### EXERCISE DIRECTIONS
Below are entries. Copy exactly the lines running from the line that holds "A forecast was" to the line that holds "- plus 30 us: Stretch", with both ends included.
** Opening RECORDED DATA block **
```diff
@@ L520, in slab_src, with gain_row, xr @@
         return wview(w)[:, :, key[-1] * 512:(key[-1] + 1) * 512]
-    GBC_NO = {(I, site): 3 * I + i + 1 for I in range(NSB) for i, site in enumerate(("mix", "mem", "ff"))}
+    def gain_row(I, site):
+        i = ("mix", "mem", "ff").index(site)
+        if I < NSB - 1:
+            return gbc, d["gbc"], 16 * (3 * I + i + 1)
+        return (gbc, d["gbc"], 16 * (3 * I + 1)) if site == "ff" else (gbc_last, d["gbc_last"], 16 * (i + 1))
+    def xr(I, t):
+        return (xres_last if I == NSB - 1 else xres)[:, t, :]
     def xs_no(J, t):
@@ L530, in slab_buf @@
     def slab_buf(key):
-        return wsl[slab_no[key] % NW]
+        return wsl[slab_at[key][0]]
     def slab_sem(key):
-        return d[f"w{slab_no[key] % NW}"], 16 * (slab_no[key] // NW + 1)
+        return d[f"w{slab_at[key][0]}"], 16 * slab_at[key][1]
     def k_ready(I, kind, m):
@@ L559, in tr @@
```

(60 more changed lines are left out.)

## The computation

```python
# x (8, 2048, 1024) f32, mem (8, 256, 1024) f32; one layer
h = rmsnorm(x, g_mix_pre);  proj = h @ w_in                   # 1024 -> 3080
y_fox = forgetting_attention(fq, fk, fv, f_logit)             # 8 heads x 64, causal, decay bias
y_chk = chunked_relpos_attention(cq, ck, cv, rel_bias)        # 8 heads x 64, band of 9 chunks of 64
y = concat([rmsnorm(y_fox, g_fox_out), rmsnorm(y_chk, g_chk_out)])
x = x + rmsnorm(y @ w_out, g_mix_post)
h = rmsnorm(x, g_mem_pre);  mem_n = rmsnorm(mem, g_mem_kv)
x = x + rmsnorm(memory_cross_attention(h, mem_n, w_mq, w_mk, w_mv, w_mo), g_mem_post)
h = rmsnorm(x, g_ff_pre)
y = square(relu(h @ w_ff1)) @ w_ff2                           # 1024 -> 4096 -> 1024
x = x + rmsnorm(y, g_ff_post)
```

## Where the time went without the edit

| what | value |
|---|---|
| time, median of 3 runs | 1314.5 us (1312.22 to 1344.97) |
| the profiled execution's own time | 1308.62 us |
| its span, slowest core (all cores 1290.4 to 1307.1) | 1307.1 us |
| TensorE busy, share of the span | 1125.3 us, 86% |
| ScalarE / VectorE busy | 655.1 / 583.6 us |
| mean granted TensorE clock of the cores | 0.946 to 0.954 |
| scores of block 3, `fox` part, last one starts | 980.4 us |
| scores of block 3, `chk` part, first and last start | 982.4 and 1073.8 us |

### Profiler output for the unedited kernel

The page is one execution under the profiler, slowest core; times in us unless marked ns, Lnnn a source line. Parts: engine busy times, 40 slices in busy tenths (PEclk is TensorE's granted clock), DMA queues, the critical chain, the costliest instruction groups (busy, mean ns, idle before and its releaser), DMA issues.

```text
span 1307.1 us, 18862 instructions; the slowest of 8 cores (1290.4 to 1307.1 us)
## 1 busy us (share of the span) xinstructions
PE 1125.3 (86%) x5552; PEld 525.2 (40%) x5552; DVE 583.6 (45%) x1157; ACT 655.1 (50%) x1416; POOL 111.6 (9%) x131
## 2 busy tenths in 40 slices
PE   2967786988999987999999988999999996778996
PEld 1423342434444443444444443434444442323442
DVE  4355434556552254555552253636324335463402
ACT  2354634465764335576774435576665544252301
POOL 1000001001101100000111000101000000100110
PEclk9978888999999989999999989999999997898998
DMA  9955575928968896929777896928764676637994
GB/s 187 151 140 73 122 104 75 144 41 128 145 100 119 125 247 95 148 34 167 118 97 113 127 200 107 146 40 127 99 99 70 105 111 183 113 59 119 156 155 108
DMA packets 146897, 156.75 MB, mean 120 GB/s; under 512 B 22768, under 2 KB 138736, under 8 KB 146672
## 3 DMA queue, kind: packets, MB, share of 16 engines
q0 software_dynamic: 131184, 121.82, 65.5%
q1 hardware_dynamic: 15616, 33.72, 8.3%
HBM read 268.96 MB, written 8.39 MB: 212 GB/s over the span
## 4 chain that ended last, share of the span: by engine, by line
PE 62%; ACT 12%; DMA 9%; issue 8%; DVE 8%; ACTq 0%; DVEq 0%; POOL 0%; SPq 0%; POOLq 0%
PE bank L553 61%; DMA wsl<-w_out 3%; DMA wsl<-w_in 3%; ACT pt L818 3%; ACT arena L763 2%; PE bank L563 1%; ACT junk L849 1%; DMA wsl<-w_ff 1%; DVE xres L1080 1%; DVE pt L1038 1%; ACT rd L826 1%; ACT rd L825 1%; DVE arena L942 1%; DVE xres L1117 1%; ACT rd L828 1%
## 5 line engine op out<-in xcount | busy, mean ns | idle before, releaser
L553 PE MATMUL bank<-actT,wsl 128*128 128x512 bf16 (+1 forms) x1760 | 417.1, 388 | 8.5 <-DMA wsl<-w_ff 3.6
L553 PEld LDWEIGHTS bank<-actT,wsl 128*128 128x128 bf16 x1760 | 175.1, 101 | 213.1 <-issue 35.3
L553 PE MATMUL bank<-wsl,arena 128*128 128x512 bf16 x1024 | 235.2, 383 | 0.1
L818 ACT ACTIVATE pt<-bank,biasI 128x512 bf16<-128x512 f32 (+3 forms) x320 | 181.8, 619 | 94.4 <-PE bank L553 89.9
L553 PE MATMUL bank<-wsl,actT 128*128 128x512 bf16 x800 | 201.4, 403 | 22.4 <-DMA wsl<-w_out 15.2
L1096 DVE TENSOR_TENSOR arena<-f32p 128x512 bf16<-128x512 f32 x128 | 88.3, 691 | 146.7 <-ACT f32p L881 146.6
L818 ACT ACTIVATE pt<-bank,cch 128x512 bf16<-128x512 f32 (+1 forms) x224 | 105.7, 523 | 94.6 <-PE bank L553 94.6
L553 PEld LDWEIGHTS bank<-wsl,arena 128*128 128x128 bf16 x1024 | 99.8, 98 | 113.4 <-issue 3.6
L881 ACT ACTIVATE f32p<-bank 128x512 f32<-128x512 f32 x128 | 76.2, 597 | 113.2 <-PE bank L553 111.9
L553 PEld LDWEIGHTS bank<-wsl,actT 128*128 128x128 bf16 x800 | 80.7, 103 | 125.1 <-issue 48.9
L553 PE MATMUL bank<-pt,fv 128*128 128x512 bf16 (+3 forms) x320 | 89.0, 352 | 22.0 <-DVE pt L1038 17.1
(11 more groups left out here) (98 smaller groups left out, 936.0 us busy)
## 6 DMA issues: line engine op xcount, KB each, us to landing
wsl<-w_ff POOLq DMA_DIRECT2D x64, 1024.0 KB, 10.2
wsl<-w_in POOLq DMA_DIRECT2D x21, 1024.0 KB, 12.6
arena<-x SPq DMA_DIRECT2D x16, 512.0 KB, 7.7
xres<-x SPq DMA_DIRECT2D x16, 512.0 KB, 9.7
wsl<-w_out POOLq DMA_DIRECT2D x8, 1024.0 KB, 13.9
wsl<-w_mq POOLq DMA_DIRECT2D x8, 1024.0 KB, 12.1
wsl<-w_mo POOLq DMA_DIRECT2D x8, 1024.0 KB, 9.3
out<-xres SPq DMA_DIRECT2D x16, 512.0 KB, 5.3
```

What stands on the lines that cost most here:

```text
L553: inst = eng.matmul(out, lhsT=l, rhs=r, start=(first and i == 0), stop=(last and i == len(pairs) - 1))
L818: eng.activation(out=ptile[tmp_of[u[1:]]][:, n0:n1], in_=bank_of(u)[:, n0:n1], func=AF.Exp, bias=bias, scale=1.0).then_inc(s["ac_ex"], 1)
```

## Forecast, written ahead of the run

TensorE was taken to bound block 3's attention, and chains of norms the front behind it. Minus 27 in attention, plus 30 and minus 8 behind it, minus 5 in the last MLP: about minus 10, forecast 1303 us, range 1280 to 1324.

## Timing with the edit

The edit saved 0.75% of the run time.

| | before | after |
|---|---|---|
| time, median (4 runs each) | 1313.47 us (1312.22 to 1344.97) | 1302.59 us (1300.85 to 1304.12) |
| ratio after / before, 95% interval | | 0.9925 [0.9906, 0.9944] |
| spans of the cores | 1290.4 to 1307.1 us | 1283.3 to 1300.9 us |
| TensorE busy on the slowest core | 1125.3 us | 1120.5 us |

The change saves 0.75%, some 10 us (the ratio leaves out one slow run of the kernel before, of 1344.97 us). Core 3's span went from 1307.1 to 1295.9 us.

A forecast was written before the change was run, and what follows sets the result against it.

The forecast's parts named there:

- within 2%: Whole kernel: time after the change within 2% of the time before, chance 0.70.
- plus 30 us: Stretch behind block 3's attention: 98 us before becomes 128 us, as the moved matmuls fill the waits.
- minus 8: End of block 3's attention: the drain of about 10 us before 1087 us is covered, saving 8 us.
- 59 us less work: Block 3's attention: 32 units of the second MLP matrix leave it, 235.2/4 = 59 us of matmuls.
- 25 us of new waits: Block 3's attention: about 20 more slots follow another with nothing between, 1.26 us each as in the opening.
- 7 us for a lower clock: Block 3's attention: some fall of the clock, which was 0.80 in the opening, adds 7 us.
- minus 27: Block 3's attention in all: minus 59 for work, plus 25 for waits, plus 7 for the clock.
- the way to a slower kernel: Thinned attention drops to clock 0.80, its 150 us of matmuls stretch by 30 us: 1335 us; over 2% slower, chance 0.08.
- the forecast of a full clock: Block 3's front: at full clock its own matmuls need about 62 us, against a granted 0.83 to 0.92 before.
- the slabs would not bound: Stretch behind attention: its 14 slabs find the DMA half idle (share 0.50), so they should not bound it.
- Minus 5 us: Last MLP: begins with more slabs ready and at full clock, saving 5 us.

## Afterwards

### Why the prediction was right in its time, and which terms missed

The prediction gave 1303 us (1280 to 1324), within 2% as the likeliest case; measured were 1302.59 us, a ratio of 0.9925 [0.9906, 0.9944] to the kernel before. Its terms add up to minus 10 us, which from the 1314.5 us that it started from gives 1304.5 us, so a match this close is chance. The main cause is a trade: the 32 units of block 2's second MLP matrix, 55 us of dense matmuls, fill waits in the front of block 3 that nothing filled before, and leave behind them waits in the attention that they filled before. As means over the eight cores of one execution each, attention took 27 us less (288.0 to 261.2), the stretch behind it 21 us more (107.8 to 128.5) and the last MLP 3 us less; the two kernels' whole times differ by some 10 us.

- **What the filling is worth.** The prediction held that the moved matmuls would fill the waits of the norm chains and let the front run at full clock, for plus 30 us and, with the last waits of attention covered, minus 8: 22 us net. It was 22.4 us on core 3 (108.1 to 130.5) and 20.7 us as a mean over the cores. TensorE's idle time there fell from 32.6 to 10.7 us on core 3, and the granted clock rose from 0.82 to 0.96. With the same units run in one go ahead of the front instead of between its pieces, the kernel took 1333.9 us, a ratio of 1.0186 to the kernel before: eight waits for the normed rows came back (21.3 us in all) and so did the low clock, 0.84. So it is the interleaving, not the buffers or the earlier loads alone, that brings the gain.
** Closing RECORDED DATA block **
### EXERCISE RESPONSE
A forecast was written before the change was run, and what follows sets the result against it.

The forecast's parts named there:

- within 2%: Whole kernel: time after the change within 2% of the time before, chance 0.70.
- plus 30 us: Stretch behind block 3's attention: 98 us before becomes 128 us, as the moved matmuls fill the waits.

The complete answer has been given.